── Record excerpts ──

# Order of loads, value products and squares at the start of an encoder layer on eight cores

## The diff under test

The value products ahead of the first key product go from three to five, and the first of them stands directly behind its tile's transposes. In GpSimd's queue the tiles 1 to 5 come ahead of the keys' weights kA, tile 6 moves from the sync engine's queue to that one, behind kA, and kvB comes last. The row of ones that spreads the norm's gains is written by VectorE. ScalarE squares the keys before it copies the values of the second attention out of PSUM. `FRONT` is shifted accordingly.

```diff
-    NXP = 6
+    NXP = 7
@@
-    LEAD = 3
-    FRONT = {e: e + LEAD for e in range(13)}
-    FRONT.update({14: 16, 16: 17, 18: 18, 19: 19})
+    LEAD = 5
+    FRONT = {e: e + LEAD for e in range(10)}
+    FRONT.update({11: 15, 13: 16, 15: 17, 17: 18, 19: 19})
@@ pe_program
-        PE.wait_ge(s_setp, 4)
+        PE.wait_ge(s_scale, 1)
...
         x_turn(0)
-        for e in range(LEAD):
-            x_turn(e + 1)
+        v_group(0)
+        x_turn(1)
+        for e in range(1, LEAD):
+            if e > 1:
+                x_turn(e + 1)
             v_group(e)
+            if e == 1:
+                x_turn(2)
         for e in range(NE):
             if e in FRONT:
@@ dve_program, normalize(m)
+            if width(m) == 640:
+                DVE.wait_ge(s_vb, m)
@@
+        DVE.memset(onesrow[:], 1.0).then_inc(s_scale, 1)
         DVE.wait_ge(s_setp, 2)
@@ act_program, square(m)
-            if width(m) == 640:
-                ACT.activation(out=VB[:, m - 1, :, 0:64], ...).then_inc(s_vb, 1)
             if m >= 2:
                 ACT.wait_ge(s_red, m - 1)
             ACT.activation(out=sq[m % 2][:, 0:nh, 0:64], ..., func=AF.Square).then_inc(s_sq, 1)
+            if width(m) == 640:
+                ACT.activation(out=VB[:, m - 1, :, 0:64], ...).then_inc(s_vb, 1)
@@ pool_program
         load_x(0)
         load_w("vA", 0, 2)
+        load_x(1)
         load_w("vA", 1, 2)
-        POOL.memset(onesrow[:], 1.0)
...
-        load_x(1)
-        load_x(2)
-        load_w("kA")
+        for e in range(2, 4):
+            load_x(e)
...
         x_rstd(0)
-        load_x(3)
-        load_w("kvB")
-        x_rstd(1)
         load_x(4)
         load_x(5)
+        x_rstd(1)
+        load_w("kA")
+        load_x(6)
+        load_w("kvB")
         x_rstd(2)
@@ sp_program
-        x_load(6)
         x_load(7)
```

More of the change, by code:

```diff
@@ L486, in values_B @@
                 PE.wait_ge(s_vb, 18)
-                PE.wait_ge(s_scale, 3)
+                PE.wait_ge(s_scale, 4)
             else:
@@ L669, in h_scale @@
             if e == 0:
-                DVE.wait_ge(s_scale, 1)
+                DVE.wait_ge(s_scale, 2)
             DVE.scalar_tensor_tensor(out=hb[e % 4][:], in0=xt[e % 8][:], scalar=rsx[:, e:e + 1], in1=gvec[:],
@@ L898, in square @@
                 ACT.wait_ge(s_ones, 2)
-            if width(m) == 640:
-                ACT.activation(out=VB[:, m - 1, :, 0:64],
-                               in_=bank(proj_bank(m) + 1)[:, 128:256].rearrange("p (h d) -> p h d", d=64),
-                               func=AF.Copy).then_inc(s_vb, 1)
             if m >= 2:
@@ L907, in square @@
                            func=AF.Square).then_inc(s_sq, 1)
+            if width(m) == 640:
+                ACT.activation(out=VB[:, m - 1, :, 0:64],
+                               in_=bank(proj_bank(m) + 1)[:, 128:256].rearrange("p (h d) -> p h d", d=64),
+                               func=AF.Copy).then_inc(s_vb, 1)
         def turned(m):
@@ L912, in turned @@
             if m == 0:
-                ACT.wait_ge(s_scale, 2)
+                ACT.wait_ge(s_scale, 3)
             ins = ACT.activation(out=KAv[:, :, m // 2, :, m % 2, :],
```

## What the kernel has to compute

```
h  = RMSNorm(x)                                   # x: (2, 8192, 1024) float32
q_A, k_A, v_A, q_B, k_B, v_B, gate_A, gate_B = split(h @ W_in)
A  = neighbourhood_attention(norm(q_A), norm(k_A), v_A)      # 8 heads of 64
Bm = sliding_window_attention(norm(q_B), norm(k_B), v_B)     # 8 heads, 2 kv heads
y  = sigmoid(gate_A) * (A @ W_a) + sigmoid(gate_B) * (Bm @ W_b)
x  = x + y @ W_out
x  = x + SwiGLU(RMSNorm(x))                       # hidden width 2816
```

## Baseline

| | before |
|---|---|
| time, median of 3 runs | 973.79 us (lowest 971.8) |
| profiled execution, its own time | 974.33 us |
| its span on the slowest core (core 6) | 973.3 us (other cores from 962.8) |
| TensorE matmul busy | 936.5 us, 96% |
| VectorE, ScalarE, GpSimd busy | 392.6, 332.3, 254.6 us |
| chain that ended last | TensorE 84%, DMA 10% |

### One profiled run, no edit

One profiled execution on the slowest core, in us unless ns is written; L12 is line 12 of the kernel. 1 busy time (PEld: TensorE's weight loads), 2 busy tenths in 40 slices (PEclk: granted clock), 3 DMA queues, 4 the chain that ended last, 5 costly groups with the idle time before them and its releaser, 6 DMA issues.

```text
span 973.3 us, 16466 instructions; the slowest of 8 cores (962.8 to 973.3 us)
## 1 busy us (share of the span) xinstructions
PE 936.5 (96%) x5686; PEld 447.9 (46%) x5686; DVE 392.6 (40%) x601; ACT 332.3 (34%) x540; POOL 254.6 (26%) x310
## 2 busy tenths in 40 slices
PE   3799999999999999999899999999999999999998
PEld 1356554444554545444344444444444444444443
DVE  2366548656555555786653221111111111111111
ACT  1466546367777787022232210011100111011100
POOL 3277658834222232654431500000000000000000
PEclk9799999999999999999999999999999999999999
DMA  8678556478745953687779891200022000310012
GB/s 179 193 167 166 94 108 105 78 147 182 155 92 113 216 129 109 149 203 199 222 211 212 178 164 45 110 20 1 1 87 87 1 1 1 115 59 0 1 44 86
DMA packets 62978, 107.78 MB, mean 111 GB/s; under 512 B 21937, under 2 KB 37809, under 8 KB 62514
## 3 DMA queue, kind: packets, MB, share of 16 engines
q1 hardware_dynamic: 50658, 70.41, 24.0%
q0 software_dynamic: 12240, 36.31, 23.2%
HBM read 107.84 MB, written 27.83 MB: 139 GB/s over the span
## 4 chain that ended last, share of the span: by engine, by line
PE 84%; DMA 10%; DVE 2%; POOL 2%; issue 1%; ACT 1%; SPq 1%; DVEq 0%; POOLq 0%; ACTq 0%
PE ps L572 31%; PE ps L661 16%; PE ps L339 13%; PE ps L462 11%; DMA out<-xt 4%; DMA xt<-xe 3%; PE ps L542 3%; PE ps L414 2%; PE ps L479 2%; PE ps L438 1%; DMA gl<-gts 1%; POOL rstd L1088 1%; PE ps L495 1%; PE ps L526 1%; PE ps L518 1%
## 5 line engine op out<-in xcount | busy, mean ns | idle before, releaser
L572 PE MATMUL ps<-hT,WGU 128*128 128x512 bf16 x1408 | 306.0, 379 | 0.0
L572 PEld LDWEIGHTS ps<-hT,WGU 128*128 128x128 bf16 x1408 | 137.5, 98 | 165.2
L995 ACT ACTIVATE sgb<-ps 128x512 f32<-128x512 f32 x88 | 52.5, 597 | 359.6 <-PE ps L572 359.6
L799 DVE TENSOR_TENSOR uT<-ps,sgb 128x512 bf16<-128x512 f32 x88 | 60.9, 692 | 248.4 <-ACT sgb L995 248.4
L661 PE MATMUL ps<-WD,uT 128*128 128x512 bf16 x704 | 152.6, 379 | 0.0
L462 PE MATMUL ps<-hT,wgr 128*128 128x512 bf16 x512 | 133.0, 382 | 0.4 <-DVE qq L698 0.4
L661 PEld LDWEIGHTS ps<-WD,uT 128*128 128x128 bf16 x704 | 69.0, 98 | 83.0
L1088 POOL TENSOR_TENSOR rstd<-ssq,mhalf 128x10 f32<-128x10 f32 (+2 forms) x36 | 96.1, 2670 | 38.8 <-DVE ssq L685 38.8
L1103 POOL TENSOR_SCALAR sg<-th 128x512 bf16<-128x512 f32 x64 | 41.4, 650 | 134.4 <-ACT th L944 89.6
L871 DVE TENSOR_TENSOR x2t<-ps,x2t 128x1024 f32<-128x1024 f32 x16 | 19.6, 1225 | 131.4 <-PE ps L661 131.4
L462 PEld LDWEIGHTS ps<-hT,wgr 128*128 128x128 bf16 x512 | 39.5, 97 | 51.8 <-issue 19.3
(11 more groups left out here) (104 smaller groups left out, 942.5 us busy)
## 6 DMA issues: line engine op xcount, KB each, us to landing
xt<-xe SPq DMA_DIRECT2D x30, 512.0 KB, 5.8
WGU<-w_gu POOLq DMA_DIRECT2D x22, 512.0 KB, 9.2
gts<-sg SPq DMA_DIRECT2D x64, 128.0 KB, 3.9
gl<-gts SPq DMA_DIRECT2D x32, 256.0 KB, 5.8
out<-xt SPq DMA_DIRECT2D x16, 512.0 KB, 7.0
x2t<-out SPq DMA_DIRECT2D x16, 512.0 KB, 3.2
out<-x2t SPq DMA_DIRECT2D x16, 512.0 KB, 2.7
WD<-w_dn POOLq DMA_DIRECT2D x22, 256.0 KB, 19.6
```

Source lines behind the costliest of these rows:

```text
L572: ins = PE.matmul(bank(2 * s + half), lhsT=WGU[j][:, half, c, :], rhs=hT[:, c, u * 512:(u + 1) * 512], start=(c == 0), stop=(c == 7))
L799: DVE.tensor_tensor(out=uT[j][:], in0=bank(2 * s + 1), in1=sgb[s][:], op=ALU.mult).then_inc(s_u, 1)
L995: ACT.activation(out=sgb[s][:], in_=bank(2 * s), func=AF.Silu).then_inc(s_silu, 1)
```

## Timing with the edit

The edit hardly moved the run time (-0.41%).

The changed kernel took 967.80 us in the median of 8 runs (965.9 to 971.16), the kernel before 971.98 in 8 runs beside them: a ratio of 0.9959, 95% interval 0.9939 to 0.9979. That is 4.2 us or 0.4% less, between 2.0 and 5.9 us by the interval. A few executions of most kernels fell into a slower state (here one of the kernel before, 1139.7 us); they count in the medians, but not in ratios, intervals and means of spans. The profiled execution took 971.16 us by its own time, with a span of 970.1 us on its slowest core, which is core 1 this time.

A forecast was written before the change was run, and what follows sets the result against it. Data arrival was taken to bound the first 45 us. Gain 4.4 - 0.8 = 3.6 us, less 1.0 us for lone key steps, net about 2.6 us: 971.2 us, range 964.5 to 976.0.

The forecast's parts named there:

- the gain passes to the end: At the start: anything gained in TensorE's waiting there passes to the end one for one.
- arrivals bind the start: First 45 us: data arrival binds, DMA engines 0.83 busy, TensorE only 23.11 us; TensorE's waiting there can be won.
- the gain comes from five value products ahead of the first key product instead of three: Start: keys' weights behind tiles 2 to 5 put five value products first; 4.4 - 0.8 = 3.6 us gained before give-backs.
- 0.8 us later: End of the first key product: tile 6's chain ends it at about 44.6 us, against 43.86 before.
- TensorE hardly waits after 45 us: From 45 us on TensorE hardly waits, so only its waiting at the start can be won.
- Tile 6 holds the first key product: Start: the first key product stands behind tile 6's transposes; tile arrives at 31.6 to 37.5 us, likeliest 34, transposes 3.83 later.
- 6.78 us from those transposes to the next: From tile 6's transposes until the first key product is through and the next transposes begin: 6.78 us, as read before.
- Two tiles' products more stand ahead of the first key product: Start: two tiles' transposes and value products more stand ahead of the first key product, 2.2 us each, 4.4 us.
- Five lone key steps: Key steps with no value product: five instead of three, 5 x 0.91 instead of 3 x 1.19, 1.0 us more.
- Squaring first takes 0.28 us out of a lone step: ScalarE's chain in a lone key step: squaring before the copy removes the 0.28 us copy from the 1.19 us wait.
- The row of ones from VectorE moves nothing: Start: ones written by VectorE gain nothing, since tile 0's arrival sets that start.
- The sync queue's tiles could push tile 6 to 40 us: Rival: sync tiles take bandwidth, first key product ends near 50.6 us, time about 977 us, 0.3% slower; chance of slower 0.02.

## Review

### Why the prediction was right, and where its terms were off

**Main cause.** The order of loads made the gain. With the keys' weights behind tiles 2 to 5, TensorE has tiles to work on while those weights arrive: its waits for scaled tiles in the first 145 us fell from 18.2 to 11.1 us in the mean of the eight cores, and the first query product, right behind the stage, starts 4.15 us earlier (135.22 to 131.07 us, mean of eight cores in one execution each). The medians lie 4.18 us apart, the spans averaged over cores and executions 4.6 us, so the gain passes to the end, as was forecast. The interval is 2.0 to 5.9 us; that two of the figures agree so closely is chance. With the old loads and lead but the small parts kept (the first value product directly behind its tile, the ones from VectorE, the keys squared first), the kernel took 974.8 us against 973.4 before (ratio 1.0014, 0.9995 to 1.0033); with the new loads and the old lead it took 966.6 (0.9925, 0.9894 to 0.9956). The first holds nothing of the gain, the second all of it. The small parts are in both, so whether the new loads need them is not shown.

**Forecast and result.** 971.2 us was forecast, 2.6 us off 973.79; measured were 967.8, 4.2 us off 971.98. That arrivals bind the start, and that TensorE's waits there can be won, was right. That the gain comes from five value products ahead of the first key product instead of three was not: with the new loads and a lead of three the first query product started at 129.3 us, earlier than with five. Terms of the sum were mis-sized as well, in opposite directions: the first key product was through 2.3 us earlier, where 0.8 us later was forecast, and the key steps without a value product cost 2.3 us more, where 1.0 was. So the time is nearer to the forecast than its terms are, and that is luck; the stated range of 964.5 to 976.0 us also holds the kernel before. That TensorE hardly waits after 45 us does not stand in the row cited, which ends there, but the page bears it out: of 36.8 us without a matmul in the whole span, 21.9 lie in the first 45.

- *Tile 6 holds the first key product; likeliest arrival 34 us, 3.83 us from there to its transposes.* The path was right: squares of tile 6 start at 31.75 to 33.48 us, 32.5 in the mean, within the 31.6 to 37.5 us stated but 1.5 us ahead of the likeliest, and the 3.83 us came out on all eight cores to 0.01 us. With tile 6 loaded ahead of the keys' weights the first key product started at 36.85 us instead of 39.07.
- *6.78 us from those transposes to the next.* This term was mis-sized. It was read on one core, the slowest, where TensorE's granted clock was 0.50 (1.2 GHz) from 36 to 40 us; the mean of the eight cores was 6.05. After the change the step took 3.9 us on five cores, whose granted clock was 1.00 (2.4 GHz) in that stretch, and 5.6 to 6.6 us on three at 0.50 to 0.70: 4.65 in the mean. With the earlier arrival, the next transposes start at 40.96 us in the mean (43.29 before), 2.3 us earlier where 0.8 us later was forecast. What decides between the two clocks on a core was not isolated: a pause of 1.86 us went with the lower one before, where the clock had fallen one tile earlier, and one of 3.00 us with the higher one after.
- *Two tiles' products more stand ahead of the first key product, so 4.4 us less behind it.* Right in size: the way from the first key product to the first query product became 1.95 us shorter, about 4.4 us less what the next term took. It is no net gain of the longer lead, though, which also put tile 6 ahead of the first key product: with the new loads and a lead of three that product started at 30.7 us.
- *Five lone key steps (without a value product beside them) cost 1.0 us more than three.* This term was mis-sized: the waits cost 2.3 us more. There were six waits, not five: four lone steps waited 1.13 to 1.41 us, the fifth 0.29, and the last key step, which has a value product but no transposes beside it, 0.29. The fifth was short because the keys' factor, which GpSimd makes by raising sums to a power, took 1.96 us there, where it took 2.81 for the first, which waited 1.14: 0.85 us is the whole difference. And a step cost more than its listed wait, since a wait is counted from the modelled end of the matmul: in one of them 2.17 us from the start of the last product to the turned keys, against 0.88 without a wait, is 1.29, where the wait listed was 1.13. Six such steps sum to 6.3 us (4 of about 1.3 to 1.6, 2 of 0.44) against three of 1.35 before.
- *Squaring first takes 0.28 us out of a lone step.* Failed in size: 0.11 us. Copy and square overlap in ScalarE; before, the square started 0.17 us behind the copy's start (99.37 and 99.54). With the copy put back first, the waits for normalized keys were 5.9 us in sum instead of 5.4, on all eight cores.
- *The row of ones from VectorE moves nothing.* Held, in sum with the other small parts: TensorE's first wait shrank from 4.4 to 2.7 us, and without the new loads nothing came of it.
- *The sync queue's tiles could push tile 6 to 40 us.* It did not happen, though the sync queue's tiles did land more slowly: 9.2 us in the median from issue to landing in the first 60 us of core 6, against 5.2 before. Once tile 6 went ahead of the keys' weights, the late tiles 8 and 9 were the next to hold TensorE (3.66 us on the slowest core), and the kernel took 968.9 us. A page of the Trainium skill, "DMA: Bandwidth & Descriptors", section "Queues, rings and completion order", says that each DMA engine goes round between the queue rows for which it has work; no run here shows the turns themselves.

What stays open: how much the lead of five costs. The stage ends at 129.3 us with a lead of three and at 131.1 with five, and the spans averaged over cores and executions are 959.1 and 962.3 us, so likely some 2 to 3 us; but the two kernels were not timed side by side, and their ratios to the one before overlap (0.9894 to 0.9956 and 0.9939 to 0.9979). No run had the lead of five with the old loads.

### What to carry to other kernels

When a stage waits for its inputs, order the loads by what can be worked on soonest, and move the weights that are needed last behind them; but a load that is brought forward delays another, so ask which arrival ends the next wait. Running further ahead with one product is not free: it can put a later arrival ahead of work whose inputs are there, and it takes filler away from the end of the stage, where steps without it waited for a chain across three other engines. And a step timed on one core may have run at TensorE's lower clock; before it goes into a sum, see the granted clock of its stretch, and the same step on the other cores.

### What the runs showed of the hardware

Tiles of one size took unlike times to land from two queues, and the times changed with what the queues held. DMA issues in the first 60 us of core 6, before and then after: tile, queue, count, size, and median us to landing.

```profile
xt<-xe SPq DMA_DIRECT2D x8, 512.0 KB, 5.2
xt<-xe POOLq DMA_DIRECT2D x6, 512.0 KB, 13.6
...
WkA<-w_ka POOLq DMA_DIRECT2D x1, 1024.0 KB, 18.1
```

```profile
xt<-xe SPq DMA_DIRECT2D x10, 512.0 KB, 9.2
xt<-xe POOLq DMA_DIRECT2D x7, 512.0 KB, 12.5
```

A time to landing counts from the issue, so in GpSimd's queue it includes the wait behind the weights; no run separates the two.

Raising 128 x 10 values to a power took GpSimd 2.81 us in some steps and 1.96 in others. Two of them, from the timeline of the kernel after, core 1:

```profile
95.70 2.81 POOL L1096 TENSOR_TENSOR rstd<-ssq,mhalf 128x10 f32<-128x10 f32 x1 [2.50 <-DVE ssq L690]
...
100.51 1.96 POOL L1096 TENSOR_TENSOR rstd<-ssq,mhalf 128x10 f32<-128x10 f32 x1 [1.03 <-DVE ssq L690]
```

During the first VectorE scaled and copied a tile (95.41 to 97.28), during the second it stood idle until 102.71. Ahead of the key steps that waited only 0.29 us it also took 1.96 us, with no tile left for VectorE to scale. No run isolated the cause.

───

Problem to solve
Only the lines above from the line containing "- Squaring first" through the line containing "### Why the" should be retyped, exactly and with both ends included.

Reply to the task
- Squaring first takes 0.28 us out of a lone step: ScalarE's chain in a lone key step: squaring before the copy removes the 0.28 us copy from the 1.19 us wait.
- The row of ones from VectorE moves nothing: Start: ones written by VectorE gain nothing, since tile 0's arrival sets that start.
- The sync queue's tiles could push tile 6 to 40 us: Rival: sync tiles take bandwidth, first key product ends near 50.6 us, time about 977 us, 0.3% slower; chance of slower 0.02.

## Review

### Why the prediction was right, and where its terms were off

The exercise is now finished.